=== WORK TASK ===
Here are some entries. Repeat all of them exactly.

[SUPPLIED MATERIAL]

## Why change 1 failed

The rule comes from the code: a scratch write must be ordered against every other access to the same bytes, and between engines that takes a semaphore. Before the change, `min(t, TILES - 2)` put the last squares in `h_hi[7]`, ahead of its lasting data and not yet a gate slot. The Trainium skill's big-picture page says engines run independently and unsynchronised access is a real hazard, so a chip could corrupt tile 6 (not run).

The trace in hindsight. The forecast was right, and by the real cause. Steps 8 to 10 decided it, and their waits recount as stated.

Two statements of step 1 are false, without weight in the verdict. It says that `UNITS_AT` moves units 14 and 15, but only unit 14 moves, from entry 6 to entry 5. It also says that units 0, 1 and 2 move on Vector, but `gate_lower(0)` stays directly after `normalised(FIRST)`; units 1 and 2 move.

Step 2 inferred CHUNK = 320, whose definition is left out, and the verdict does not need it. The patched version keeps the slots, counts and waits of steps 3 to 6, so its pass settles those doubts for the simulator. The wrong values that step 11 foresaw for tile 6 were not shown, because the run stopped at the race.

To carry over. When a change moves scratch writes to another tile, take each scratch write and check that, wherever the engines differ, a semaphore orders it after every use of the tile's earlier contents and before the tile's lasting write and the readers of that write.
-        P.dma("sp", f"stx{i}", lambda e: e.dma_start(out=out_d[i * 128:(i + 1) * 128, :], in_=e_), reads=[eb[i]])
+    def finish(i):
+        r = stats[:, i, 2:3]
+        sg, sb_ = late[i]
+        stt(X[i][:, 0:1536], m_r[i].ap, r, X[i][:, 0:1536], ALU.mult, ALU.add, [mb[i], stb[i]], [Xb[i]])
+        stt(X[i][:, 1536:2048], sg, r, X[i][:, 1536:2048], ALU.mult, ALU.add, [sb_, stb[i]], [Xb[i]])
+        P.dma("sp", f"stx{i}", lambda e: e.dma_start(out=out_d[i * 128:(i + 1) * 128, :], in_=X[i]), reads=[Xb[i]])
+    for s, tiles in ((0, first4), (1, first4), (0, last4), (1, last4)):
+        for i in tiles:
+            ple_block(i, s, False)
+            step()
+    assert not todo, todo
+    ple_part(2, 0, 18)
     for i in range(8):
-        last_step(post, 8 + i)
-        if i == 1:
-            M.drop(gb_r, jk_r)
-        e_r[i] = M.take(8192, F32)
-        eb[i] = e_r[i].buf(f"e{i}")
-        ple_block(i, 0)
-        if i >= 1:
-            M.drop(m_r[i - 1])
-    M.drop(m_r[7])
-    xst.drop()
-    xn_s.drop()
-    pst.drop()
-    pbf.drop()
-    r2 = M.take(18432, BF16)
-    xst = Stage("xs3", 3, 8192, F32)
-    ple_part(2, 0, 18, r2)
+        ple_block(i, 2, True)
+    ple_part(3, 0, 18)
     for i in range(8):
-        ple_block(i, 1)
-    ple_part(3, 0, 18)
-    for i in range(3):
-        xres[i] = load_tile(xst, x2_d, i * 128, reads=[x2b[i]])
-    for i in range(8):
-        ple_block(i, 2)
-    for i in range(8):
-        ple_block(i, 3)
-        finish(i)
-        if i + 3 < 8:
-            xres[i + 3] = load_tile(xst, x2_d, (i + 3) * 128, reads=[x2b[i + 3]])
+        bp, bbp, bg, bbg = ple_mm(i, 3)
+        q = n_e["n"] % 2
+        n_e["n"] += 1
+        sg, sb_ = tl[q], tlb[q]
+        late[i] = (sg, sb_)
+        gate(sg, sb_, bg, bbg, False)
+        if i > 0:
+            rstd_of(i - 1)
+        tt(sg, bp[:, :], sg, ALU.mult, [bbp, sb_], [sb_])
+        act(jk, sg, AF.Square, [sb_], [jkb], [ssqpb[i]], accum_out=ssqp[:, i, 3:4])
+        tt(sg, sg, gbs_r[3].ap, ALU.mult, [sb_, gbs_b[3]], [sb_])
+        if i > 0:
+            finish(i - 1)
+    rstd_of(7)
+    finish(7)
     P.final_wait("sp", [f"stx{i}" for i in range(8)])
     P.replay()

[/SUPPLIED MATERIAL]

=== TASK SOLUTION ===
## Why change 1 failed

The rule comes from the code: a scratch write must be ordered against every other access to the same bytes, and between engines that takes a semaphore. Before the change, `min(t, TILES - 2)` put the last squares in `h_hi[7]`, ahead of its lasting data and not yet a gate slot. The Trainium skill's big-picture page says engines run independently and unsynchronised access is a real hazard, so a chip could corrupt tile 6 (not run).

The trace in hindsight. The forecast was right, and by the real cause. Steps 8 to 10 decided it, and their waits recount as stated.

Two statements of step 1 are false, without weight in the verdict. It says that `UNITS_AT` moves units 14 and 15, but only unit 14 moves, from entry 6 to entry 5. It also says that units 0, 1 and 2 move on Vector, but `gate_lower(0)` stays directly after `normalised(FIRST)`; units 1 and 2 move.

Step 2 inferred CHUNK = 320, whose definition is left out, and the verdict does not need it. The patched version keeps the slots, counts and waits of steps 3 to 6, so its pass settles those doubts for the simulator. The wrong values that step 11 foresaw for tile 6 were not shown, because the run stopped at the race.

To carry over. When a change moves scratch writes to another tile, take each scratch write and check that, wherever the engines differ, a semaphore orders it after every use of the tile's earlier contents and before the tile's lasting write and the readers of that write.
-        P.dma("sp", f"stx{i}", lambda e: e.dma_start(out=out_d[i * 128:(i + 1) * 128, :], in_=e_), reads=[eb[i]])
+    def finish(i):
+        r = stats[:, i, 2:3]
+        sg, sb_ = late[i]
+        stt(X[i][:, 0:1536], m_r[i].ap, r, X[i][:, 0:1536], ALU.mult, ALU.add, [mb[i], stb[i]], [Xb[i]])
+        stt(X[i][:, 1536:2048], sg, r, X[i][:, 1536:2048], ALU.mult, ALU.add, [sb_, stb[i]], [Xb[i]])
+        P.dma("sp", f"stx{i}", lambda e: e.dma_start(out=out_d[i * 128:(i + 1) * 128, :], in_=X[i]), reads=[Xb[i]])
+    for s, tiles in ((0, first4), (1, first4), (0, last4), (1, last4)):
+        for i in tiles:
+            ple_block(i, s, False)
+            step()
+    assert not todo, todo
+    ple_part(2, 0, 18)
     for i in range(8):
-        last_step(post, 8 + i)
-        if i == 1:
-            M.drop(gb_r, jk_r)
-        e_r[i] = M.take(8192, F32)
-        eb[i] = e_r[i].buf(f"e{i}")
-        ple_block(i, 0)
-        if i >= 1:
-            M.drop(m_r[i - 1])
-    M.drop(m_r[7])
-    xst.drop()
-    xn_s.drop()
-    pst.drop()
-    pbf.drop()
-    r2 = M.take(18432, BF16)
-    xst = Stage("xs3", 3, 8192, F32)
-    ple_part(2, 0, 18, r2)
+        ple_block(i, 2, True)
+    ple_part(3, 0, 18)
     for i in range(8):
-        ple_block(i, 1)
-    ple_part(3, 0, 18)
-    for i in range(3):
-        xres[i] = load_tile(xst, x2_d, i * 128, reads=[x2b[i]])
-    for i in range(8):
-        ple_block(i, 2)
-    for i in range(8):
-        ple_block(i, 3)
-        finish(i)
-        if i + 3 < 8:
-            xres[i + 3] = load_tile(xst, x2_d, (i + 3) * 128, reads=[x2b[i + 3]])
+        bp, bbp, bg, bbg = ple_mm(i, 3)
+        q = n_e["n"] % 2
+        n_e["n"] += 1
+        sg, sb_ = tl[q], tlb[q]
+        late[i] = (sg, sb_)
+        gate(sg, sb_, bg, bbg, False)
+        if i > 0:
+            rstd_of(i - 1)
+        tt(sg, bp[:, :], sg, ALU.mult, [bbp, sb_], [sb_])
+        act(jk, sg, AF.Square, [sb_], [jkb], [ssqpb[i]], accum_out=ssqp[:, i, 3:4])
+        tt(sg, sg, gbs_r[3].ap, ALU.mult, [sb_, gbs_b[3]], [sb_])
+        if i > 0:
+            finish(i - 1)
+    rstd_of(7)
+    finish(7)
     P.final_wait("sp", [f"stx{i}" for i in range(8)])
     P.replay()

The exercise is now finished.